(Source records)
Segment Open
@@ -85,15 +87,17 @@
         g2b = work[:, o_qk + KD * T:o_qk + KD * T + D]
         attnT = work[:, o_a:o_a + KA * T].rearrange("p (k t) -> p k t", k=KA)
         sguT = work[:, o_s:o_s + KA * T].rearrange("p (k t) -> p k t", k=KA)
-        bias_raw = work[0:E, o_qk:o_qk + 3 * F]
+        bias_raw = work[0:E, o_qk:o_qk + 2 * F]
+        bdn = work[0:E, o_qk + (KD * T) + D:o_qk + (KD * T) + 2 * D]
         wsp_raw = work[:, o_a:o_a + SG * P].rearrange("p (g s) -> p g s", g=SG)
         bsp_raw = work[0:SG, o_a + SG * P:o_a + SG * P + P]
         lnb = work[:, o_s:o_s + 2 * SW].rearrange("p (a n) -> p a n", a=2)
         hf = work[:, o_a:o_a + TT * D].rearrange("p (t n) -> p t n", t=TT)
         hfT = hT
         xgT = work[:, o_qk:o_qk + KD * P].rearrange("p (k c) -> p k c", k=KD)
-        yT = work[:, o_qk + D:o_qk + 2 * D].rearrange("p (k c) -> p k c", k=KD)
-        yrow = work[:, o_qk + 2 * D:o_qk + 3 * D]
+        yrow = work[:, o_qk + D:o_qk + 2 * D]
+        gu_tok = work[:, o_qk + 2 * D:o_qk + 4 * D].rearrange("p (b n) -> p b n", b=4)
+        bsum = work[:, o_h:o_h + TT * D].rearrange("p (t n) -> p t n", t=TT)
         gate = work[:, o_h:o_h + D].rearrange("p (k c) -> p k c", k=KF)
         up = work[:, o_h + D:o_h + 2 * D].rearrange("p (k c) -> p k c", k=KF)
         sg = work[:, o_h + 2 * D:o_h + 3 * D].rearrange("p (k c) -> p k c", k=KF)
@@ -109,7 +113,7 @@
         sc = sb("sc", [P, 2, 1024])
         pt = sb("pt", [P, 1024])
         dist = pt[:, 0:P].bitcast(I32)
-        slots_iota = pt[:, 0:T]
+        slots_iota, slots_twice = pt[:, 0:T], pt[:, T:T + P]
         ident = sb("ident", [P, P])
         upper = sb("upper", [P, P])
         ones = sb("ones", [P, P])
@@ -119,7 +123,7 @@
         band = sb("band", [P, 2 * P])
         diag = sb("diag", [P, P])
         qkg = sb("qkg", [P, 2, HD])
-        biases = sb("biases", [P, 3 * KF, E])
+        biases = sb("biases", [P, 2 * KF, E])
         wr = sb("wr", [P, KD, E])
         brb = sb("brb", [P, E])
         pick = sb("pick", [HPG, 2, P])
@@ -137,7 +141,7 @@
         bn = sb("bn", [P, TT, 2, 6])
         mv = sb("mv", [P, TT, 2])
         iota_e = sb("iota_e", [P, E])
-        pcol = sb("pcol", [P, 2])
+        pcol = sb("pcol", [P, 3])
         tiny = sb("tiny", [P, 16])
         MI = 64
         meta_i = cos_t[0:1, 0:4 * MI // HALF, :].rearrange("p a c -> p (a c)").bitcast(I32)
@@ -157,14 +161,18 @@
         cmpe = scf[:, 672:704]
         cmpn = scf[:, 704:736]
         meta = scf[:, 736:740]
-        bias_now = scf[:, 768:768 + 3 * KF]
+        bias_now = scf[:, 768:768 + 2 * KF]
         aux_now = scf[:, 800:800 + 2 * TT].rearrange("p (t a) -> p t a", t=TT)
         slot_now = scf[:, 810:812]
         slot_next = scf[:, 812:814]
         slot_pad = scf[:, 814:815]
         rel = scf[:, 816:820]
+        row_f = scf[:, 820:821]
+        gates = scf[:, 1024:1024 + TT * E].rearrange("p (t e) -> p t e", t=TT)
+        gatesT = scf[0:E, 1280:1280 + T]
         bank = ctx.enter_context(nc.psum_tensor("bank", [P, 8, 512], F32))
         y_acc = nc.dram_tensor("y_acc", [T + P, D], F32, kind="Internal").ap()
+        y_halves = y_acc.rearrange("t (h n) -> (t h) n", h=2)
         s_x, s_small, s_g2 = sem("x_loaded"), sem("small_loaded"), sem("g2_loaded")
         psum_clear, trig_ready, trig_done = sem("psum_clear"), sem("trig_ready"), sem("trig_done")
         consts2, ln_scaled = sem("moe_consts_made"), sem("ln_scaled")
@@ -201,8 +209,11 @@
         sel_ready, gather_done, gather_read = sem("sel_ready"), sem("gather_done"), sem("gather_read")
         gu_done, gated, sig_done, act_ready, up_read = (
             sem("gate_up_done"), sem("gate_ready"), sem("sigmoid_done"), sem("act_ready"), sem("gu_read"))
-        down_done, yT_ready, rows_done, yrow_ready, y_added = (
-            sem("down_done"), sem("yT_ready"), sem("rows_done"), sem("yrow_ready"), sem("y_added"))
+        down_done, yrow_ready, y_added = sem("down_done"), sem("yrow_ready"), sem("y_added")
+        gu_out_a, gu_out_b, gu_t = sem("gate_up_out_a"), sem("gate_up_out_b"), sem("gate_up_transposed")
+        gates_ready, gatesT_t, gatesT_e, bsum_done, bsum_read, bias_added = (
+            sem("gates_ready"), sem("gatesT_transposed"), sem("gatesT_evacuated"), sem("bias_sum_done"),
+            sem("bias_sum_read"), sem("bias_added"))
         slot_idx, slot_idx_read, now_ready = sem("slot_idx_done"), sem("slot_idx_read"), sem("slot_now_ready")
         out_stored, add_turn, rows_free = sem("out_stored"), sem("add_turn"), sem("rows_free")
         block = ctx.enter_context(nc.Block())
Segment Closed
Segment Open
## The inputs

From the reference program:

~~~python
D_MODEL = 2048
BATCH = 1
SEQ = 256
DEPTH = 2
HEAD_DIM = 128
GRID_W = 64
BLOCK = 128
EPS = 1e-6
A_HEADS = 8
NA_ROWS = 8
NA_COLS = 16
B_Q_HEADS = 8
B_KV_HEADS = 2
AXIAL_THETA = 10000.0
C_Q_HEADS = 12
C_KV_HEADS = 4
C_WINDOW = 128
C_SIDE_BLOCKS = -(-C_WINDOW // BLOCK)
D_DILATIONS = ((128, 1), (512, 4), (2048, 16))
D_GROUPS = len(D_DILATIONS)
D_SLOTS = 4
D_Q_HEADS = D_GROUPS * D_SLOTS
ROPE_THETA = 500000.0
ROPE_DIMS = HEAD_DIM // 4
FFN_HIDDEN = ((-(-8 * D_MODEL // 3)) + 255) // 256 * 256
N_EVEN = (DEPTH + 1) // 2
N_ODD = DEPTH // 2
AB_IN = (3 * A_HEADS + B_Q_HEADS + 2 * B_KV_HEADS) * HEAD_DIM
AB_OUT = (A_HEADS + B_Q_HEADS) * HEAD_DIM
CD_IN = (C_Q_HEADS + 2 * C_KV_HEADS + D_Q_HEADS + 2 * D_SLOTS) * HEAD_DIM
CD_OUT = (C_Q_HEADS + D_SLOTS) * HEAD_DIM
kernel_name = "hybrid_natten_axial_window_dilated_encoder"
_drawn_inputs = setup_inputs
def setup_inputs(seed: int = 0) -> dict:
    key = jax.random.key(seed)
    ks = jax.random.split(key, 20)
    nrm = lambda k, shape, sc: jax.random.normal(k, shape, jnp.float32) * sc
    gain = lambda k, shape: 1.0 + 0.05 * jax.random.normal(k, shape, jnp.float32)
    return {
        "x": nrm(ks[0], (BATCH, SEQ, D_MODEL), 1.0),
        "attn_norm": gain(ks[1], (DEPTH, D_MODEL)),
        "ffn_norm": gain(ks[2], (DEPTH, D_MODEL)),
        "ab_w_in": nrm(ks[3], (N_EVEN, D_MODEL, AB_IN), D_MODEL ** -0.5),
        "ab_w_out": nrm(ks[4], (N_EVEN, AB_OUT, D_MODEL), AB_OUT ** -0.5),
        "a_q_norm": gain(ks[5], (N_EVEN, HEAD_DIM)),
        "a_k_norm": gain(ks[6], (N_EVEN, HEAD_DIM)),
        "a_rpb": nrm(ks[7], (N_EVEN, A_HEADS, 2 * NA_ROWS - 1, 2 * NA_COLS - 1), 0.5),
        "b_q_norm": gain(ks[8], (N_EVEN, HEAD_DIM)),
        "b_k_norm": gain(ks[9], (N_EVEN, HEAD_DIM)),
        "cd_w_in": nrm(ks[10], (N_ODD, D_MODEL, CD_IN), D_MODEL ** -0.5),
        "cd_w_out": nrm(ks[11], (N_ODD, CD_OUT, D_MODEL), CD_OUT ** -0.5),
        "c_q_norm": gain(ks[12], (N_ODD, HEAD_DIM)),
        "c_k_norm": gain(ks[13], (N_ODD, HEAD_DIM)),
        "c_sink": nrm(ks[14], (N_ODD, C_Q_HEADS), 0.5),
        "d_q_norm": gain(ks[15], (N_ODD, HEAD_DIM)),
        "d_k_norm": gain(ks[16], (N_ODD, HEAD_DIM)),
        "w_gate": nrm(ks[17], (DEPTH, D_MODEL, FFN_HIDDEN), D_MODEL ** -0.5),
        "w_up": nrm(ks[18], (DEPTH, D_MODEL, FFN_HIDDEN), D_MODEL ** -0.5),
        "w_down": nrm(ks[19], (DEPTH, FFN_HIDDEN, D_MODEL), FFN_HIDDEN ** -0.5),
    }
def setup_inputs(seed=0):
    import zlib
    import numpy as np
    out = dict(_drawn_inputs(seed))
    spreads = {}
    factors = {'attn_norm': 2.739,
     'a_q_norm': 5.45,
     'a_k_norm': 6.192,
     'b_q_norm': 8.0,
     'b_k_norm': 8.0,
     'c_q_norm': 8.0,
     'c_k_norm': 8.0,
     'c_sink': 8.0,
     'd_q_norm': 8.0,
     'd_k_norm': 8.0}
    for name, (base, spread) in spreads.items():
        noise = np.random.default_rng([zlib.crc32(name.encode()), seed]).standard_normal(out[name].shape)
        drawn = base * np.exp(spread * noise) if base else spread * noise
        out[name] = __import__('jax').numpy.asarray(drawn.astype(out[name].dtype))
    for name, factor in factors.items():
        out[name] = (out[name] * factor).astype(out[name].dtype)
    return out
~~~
Segment Closed
--- About this exercise ---
Go through the records and gather the lines that hold "dtype".

--- Response to the exercise ---
        out[name] = __import__('jax').numpy.asarray(drawn.astype(out[name].dtype))
        out[name] = (out[name] * factor).astype(out[name].dtype)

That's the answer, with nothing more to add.